• _MATERIAL SHOWN_:
┌────────

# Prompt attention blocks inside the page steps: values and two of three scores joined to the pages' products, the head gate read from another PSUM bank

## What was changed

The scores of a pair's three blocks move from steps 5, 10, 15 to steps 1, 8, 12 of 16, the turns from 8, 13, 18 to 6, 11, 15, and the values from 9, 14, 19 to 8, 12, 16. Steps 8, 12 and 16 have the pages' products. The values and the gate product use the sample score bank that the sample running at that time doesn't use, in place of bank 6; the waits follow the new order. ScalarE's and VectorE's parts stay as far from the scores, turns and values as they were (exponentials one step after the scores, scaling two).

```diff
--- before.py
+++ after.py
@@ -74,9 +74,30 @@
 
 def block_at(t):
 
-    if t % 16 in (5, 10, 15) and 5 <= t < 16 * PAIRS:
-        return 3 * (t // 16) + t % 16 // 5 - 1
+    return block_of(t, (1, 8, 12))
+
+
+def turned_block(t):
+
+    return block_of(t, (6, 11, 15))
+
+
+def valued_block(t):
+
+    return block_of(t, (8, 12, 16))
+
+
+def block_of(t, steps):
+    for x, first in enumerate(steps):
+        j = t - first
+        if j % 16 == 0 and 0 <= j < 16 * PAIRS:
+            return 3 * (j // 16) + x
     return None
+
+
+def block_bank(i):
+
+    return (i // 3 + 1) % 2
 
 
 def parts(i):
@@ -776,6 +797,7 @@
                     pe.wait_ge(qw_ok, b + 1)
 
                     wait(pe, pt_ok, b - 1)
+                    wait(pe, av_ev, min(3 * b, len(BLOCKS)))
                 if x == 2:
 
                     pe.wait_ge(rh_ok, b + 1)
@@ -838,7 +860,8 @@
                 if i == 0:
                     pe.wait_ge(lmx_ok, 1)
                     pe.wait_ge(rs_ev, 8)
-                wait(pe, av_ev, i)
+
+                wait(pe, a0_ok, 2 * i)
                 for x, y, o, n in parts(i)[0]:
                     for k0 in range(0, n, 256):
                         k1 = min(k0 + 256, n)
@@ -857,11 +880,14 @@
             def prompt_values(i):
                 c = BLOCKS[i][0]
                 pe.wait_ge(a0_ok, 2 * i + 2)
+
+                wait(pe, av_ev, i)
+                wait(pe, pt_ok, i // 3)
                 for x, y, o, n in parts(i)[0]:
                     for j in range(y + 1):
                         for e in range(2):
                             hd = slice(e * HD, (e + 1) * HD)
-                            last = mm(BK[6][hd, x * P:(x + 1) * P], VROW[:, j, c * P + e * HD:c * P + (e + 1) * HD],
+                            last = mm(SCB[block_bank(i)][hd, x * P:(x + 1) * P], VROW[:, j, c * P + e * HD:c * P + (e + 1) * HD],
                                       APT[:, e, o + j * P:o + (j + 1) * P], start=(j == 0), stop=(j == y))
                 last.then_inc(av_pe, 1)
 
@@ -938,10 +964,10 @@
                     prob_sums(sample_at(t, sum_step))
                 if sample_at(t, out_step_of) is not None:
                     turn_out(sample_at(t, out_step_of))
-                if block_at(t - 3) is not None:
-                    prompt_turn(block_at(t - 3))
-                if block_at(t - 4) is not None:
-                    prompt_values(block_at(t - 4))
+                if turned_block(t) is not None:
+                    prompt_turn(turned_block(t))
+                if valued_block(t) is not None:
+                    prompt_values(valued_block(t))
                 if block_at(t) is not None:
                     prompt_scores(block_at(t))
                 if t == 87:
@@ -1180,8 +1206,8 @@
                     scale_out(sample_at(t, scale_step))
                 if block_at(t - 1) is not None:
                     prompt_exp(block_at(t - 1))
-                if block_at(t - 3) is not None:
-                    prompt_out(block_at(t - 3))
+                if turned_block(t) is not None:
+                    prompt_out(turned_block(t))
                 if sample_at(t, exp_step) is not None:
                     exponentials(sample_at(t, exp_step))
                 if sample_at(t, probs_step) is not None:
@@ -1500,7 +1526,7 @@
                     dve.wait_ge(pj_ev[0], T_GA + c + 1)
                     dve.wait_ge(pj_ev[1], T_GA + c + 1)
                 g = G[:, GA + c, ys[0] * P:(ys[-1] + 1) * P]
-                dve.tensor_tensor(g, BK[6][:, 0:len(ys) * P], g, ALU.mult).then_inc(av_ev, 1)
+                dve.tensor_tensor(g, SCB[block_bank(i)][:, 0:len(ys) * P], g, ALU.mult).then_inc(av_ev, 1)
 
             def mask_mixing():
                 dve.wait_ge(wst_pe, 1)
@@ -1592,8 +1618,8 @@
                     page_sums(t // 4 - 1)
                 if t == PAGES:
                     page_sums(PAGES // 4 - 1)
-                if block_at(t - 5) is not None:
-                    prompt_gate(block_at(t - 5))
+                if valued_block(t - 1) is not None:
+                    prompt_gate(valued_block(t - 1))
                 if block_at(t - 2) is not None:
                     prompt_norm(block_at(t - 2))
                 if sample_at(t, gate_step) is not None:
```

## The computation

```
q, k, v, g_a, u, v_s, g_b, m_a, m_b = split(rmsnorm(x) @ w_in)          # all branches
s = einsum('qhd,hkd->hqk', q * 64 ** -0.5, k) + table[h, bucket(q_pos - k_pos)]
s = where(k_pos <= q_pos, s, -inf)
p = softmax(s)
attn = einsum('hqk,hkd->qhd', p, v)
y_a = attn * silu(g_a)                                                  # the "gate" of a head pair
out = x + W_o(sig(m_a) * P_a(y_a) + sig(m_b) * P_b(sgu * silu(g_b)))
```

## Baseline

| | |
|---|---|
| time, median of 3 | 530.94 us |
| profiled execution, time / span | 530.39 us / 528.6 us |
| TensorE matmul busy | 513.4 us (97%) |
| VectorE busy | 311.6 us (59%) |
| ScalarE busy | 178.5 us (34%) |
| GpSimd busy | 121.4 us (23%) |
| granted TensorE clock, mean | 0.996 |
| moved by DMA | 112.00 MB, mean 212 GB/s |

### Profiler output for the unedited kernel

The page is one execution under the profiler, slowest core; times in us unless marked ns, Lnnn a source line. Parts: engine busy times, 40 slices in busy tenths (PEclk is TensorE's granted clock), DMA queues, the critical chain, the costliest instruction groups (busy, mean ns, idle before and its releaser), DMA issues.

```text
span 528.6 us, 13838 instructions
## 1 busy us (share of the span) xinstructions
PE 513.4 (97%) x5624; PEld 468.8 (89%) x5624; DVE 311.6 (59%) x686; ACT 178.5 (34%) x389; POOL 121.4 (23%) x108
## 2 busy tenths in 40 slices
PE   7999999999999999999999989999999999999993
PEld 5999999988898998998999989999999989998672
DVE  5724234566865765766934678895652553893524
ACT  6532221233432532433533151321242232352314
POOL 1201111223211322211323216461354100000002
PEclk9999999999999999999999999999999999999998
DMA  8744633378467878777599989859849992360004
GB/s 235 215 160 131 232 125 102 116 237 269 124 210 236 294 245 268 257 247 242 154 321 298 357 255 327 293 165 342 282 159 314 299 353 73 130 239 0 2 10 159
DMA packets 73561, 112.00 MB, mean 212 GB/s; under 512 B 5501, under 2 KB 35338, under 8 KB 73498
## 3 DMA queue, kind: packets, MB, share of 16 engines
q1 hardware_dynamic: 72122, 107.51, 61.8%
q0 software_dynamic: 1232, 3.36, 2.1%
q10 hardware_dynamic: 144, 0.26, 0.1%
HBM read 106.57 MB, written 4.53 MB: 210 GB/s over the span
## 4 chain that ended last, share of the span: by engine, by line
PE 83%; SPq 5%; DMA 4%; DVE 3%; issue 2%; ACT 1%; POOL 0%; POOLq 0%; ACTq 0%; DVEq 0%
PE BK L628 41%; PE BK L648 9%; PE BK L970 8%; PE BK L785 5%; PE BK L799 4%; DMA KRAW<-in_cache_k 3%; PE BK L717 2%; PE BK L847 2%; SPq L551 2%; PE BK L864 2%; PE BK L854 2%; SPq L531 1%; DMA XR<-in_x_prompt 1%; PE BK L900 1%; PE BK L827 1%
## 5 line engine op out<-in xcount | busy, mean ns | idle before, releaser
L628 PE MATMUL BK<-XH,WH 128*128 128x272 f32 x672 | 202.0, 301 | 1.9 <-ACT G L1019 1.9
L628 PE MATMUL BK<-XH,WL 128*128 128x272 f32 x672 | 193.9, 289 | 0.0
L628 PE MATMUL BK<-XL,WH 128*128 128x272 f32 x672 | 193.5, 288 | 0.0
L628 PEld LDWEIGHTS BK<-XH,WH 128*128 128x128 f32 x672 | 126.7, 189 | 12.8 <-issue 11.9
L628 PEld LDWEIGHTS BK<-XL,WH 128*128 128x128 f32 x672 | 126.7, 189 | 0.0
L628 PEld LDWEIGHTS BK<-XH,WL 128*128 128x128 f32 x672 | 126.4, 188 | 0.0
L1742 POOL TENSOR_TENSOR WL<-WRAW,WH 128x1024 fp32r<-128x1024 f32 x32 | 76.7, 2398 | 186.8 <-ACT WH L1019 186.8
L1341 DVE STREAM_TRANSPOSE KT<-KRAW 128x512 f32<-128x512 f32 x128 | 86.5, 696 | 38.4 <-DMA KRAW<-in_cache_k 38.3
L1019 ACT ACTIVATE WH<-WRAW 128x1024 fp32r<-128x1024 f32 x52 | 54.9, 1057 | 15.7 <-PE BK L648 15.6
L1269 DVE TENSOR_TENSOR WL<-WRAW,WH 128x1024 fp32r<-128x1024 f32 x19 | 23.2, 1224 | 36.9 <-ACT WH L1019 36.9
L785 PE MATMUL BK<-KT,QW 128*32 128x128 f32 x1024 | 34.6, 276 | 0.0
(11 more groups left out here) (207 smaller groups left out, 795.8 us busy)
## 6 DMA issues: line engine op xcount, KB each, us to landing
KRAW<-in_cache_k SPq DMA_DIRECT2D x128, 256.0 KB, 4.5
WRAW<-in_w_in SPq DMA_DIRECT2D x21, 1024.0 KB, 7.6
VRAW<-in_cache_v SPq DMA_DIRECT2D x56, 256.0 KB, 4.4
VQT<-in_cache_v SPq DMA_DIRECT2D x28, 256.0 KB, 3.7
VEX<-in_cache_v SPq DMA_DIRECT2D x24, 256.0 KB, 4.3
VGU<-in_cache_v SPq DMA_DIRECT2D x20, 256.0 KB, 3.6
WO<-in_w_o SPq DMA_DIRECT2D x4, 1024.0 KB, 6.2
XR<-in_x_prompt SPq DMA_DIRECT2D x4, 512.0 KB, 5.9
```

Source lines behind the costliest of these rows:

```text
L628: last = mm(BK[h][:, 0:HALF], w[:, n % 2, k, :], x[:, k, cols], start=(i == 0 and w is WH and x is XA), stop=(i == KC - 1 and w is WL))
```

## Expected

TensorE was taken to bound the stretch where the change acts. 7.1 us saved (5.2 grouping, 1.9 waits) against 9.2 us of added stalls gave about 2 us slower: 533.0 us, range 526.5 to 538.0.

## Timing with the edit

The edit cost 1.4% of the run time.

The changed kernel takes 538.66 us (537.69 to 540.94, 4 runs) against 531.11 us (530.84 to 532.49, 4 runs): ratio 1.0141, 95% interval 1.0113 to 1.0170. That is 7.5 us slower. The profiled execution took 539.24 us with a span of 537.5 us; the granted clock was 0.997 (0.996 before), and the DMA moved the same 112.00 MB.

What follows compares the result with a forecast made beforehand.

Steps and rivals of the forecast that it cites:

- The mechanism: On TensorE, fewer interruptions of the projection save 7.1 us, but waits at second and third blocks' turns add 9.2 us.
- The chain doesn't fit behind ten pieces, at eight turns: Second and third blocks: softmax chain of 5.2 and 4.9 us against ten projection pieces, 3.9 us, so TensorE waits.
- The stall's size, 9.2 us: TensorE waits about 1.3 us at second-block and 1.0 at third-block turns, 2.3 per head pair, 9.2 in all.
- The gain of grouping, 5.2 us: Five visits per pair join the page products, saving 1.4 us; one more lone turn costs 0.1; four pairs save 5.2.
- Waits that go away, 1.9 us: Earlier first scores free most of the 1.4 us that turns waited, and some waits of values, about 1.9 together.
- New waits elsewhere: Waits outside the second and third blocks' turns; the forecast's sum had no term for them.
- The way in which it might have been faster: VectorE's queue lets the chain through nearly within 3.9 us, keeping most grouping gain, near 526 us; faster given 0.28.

└────────

• _PROBLEM_:
Read the entries above and find each line holding the word "ScalarE". Copy it out.

• _OUTPUT OF THE TASK_:
The scores of a pair's three blocks move from steps 5, 10, 15 to steps 1, 8, 12 of 16, the turns from 8, 13, 18 to 6, 11, 15, and the values from 9, 14, 19 to 8, 12, 16. Steps 8, 12 and 16 have the pages' products. The values and the gate product use the sample score bank that the sample running at that time doesn't use, in place of bank 6; the waits follow the new order. ScalarE's and VectorE's parts stay as far from the scores, turns and values as they were (exponentials one step after the scores, scaling two).
| ScalarE busy | 178.5 us (34%) |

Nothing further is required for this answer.